- ACTION ITEM
Emit an exact copy of the lines running from the start of the records to the line containing "RET_HEADS = 8", both included.
Top of PROVIDED INFORMATION
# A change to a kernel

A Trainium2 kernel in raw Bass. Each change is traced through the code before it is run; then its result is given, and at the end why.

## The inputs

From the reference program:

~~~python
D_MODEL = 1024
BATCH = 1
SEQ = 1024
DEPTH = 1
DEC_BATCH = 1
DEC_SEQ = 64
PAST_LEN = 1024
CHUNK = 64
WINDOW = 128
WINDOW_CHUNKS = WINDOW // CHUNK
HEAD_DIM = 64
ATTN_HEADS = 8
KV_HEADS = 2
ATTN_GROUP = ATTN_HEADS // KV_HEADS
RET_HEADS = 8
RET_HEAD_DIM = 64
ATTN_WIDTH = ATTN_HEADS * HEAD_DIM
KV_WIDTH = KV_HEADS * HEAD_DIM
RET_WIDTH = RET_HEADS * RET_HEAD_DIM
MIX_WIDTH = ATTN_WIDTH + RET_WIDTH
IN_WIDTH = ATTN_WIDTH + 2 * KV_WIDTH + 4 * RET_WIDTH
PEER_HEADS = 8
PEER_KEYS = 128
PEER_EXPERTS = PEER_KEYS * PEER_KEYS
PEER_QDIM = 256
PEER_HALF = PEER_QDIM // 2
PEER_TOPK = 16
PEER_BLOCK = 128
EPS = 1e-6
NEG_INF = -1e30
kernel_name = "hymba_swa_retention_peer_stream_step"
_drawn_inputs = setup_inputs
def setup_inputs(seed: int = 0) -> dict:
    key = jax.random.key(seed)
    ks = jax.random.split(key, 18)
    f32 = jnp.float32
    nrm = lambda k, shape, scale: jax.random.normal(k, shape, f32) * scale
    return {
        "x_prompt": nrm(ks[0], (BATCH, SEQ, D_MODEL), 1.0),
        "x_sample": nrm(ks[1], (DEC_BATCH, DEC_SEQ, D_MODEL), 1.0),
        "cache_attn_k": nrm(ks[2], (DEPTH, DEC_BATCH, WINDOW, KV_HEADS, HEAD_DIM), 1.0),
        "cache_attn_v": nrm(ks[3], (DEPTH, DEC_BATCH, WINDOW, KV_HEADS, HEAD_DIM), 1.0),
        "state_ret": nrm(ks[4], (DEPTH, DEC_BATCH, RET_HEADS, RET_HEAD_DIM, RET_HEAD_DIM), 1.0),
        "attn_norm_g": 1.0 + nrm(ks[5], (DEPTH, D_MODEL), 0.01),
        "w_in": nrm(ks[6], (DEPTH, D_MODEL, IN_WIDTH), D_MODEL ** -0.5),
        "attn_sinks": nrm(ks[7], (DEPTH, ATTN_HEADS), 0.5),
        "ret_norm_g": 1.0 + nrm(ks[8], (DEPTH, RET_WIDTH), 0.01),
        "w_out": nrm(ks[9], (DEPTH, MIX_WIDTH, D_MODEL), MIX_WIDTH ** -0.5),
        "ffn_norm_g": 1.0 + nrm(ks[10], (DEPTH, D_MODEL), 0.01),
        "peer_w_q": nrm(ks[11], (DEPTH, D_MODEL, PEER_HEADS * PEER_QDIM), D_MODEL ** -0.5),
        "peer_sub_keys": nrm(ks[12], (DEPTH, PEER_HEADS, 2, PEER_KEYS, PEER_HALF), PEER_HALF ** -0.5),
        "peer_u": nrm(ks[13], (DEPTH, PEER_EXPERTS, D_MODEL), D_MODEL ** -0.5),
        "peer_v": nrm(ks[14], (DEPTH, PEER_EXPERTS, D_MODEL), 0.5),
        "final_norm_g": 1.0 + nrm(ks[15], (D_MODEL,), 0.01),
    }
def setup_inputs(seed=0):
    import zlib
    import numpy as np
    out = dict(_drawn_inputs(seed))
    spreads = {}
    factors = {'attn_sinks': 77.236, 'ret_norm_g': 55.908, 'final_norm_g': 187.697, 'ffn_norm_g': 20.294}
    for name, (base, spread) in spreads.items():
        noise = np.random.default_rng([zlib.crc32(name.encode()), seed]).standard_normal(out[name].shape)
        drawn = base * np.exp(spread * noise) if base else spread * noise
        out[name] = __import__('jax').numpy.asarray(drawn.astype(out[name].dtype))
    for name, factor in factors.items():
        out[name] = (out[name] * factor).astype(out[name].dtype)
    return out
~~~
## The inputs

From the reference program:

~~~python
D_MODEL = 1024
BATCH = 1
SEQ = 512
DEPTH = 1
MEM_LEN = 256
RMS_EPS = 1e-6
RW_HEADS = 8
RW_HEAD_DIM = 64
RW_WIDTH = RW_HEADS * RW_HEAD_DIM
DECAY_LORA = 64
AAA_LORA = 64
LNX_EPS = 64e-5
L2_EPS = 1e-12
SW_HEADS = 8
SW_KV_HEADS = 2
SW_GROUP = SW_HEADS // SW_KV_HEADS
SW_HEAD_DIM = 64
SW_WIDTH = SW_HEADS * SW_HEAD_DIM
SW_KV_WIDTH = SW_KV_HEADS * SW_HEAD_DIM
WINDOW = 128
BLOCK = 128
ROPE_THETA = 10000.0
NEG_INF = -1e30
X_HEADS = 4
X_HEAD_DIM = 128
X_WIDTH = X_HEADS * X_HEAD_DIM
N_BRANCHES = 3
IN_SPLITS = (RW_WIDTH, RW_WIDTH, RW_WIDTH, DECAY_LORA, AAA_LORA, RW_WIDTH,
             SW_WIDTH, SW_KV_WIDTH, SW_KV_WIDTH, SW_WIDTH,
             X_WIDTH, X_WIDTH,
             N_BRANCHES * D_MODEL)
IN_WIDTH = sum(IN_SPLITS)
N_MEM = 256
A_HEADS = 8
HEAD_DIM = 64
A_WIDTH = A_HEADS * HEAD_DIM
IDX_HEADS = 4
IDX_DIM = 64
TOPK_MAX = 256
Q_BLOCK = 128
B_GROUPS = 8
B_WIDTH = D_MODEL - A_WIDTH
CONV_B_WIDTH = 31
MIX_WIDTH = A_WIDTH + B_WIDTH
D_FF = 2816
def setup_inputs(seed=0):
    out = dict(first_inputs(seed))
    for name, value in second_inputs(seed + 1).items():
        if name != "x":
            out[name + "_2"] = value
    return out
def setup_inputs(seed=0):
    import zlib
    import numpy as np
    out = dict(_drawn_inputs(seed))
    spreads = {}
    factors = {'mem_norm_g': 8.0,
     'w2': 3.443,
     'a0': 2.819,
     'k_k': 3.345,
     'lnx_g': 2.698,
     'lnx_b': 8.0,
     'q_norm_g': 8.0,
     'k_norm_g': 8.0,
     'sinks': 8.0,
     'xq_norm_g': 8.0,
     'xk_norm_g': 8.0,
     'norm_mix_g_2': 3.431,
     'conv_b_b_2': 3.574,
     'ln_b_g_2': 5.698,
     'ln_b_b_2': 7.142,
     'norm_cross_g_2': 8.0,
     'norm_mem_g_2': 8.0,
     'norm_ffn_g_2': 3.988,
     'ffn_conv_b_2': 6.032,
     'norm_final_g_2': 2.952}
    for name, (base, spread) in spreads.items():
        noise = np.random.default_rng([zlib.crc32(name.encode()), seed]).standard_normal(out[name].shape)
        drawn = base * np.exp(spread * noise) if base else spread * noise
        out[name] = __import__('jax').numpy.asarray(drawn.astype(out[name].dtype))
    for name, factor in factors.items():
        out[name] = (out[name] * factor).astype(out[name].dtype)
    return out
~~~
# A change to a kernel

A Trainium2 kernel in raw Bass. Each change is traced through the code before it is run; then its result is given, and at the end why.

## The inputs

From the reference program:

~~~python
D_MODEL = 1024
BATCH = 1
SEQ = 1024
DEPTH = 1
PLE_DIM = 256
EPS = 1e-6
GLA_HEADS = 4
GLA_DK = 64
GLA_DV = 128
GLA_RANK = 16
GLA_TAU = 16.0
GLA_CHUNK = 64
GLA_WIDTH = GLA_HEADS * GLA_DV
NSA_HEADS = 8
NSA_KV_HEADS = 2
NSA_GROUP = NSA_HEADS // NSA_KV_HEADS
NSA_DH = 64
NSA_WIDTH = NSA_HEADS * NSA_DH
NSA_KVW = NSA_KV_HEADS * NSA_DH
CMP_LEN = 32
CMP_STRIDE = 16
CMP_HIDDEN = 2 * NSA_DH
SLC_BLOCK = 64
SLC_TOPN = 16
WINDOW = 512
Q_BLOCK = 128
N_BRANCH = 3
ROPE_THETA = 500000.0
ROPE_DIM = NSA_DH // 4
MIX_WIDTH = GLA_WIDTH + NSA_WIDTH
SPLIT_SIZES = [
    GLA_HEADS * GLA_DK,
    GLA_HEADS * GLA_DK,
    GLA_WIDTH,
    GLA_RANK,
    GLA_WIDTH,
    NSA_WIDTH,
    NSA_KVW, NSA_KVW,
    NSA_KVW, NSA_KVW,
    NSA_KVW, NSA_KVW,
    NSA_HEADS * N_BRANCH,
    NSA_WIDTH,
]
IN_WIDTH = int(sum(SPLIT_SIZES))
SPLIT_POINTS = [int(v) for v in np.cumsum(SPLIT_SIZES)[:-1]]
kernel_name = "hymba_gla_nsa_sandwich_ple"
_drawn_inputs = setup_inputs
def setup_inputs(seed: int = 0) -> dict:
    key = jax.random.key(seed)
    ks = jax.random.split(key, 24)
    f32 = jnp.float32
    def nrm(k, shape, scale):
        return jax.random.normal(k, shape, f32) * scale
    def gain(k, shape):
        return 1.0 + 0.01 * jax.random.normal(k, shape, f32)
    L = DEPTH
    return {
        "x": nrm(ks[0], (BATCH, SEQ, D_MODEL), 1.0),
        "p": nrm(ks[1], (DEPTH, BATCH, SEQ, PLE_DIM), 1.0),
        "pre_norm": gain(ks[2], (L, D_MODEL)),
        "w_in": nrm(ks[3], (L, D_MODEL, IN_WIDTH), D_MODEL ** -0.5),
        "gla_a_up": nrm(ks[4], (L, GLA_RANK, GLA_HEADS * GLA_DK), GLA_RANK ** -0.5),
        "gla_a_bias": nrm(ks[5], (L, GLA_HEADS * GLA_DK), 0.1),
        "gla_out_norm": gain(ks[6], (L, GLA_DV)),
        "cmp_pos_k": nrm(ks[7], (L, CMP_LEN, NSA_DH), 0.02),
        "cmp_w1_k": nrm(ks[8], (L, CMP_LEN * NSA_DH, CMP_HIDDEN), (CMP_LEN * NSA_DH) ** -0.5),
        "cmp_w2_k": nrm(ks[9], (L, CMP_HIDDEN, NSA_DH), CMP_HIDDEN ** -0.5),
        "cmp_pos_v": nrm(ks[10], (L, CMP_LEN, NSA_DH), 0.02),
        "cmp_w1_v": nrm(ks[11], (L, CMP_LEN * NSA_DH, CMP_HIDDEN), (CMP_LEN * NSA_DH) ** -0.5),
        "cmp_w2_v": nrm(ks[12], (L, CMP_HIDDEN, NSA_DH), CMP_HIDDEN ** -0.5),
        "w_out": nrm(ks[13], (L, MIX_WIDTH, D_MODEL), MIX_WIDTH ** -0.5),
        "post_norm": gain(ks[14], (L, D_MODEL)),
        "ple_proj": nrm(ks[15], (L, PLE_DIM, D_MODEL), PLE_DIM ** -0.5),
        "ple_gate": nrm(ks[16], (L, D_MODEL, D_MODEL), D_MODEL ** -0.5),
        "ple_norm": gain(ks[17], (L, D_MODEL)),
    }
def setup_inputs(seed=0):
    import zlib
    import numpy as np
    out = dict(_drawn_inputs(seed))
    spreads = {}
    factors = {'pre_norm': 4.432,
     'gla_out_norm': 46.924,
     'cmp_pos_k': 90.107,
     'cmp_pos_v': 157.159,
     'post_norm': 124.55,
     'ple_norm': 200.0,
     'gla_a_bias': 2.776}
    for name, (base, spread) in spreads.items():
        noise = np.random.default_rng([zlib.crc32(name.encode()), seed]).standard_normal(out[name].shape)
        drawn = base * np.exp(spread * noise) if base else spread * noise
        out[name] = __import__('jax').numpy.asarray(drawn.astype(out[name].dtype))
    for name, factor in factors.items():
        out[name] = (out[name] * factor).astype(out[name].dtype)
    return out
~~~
Bottom of PROVIDED INFORMATION
- TASK ANSWER
# A change to a kernel

A Trainium2 kernel in raw Bass. Each change is traced through the code before it is run; then its result is given, and at the end why.

## The inputs

From the reference program:

~~~python
D_MODEL = 1024
BATCH = 1
SEQ = 1024
DEPTH = 1
DEC_BATCH = 1
DEC_SEQ = 64
PAST_LEN = 1024
CHUNK = 64
WINDOW = 128
WINDOW_CHUNKS = WINDOW // CHUNK
HEAD_DIM = 64
ATTN_HEADS = 8
KV_HEADS = 2
ATTN_GROUP = ATTN_HEADS // KV_HEADS
RET_HEADS = 8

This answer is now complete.